**WORK TO COMPLETE:** Copy out each line in the listing below where the word "operation" appears.

**ENTRIES SHOWN:**
——

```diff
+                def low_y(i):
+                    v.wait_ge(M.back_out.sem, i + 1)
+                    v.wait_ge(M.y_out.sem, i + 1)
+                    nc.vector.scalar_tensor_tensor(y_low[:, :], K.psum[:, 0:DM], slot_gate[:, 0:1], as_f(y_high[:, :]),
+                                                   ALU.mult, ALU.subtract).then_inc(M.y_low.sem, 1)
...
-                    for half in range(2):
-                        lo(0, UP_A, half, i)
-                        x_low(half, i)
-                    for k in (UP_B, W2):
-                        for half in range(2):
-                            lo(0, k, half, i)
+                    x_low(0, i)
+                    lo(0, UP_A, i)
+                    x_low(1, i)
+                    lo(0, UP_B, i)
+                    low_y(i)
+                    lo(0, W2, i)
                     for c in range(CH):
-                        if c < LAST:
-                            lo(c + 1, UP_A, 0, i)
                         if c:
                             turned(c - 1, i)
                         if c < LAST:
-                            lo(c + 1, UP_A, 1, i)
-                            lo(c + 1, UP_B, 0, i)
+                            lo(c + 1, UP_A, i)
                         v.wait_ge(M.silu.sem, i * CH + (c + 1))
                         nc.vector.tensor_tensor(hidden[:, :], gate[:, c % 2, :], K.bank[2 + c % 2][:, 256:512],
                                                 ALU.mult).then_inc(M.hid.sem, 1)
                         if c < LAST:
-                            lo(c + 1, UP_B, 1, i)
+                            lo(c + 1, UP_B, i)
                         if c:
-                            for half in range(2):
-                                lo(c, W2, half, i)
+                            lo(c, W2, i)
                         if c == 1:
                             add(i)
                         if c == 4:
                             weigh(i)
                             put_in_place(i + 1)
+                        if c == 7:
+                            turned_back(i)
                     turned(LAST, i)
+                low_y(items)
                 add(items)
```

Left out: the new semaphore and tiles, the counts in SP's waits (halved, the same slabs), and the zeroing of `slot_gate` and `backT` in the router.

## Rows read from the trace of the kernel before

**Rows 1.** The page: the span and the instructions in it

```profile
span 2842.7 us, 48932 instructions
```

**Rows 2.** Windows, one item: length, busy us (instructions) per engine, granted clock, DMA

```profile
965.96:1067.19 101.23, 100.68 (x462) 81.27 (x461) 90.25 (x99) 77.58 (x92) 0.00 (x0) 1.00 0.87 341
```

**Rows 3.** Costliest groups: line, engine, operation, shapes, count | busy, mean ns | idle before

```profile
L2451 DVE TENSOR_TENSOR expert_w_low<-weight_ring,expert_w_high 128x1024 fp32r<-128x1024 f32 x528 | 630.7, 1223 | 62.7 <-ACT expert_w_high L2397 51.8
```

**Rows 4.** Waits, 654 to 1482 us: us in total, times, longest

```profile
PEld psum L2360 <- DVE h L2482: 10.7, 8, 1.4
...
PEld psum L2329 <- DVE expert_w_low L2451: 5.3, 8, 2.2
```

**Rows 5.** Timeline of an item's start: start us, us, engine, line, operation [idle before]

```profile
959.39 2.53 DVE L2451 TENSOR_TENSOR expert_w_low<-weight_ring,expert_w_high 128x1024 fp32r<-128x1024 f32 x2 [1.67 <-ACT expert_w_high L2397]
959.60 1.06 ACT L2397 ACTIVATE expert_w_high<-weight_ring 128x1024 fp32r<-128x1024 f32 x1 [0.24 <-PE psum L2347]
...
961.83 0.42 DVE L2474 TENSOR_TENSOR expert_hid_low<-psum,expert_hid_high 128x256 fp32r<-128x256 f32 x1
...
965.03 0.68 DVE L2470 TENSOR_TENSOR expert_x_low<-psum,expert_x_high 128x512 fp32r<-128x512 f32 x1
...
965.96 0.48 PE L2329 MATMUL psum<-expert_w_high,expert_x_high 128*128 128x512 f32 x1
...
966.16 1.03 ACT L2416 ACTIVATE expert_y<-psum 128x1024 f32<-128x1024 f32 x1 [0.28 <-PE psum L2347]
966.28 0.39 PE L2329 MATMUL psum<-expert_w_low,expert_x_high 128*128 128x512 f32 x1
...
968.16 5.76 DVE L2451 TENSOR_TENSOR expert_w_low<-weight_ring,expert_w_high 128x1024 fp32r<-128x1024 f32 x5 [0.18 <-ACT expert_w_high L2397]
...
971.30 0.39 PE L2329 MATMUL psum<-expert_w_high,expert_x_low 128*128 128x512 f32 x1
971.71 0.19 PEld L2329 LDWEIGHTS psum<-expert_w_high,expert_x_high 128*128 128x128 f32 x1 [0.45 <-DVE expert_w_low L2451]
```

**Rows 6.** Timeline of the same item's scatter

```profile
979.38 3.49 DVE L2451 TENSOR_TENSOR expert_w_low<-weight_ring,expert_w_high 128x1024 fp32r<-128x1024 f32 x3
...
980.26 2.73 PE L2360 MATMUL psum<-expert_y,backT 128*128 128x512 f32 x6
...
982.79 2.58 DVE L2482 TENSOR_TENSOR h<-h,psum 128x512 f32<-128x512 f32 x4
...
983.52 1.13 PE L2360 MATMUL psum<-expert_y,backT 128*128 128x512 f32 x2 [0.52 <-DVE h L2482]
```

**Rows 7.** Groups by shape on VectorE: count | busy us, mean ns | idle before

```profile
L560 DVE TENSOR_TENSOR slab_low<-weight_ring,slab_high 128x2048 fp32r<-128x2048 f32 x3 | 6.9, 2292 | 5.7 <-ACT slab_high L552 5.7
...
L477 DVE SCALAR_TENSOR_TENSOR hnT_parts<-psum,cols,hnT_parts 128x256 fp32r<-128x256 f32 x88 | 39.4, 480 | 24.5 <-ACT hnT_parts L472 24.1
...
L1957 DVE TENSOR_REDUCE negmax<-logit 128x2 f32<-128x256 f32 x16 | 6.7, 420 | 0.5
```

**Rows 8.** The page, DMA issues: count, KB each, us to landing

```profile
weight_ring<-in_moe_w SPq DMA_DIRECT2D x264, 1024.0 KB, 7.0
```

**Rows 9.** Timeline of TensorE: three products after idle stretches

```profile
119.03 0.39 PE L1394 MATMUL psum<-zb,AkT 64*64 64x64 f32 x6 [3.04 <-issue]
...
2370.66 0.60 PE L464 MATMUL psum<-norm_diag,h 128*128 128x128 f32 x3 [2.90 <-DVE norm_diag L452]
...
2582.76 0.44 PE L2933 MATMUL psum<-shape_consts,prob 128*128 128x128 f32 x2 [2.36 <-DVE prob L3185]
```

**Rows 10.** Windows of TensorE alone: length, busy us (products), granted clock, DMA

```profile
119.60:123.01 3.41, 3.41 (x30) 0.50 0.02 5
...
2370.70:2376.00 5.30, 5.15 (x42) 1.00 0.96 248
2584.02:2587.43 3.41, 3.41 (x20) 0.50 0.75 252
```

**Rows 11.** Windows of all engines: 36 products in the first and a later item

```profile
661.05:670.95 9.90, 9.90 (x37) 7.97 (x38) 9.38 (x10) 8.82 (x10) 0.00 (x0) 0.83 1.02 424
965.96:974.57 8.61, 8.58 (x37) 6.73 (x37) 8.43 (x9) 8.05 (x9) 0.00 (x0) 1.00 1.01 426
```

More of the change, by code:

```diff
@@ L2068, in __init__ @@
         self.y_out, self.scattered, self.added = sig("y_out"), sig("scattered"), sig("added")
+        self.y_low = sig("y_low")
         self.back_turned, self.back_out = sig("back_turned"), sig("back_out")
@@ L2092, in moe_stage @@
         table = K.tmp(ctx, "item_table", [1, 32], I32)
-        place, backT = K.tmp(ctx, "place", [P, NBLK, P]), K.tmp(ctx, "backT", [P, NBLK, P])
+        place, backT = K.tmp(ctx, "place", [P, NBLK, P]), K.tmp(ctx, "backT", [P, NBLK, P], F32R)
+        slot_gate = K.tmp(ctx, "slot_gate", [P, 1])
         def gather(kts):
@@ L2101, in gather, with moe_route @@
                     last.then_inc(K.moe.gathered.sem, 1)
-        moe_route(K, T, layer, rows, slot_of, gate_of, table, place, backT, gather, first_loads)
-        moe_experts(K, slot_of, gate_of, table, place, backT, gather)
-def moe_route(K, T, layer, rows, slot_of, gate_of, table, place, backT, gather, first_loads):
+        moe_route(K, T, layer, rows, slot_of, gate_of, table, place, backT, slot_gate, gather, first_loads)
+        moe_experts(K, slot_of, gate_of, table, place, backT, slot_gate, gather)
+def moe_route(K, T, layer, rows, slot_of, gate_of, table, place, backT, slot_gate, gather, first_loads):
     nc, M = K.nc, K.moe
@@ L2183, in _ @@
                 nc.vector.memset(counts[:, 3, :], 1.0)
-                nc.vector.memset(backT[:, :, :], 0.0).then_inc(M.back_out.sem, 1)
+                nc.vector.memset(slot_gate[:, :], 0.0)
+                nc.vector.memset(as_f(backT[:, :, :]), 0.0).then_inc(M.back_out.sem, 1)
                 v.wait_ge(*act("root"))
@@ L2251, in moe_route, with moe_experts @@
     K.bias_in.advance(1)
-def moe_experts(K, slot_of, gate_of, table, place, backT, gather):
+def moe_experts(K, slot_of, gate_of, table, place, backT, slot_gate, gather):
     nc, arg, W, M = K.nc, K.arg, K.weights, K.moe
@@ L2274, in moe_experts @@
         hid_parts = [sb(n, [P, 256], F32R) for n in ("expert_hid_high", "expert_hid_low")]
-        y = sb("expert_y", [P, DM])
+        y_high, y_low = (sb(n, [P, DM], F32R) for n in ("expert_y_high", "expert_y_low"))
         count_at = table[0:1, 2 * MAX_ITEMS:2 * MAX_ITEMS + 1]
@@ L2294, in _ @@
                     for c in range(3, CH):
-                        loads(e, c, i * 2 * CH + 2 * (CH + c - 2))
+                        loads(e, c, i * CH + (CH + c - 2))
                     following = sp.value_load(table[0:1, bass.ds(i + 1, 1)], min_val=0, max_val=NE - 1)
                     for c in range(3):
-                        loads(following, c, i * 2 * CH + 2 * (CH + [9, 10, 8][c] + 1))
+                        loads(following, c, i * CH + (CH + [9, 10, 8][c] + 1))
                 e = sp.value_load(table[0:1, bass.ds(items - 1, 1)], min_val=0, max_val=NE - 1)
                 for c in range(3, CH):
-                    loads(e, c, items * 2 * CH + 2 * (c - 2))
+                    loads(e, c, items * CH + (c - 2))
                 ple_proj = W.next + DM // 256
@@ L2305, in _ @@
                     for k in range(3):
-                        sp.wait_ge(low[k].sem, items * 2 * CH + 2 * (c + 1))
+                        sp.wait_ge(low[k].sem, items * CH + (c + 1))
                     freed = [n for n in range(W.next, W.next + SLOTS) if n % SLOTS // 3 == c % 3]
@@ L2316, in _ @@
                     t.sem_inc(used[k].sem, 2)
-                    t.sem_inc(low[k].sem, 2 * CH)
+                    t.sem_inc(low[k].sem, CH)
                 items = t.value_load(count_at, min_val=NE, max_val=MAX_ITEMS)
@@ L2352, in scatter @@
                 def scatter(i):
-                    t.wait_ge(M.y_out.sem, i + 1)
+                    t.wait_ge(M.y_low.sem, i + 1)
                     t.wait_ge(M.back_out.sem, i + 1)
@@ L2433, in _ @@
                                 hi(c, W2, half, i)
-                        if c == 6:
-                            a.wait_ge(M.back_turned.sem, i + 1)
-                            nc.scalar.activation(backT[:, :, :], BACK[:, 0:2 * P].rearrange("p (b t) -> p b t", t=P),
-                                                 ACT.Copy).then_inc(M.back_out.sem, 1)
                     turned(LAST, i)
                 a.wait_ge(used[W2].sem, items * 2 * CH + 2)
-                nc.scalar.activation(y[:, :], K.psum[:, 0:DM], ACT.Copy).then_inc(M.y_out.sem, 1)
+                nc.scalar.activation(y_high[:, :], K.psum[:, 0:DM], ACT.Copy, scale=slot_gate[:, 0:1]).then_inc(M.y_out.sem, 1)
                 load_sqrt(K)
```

——

**OUTPUT:**
**Rows 3.** Costliest groups: line, engine, operation, shapes, count | busy, mean ns | idle before
**Rows 5.** Timeline of an item's start: start us, us, engine, line, operation [idle before]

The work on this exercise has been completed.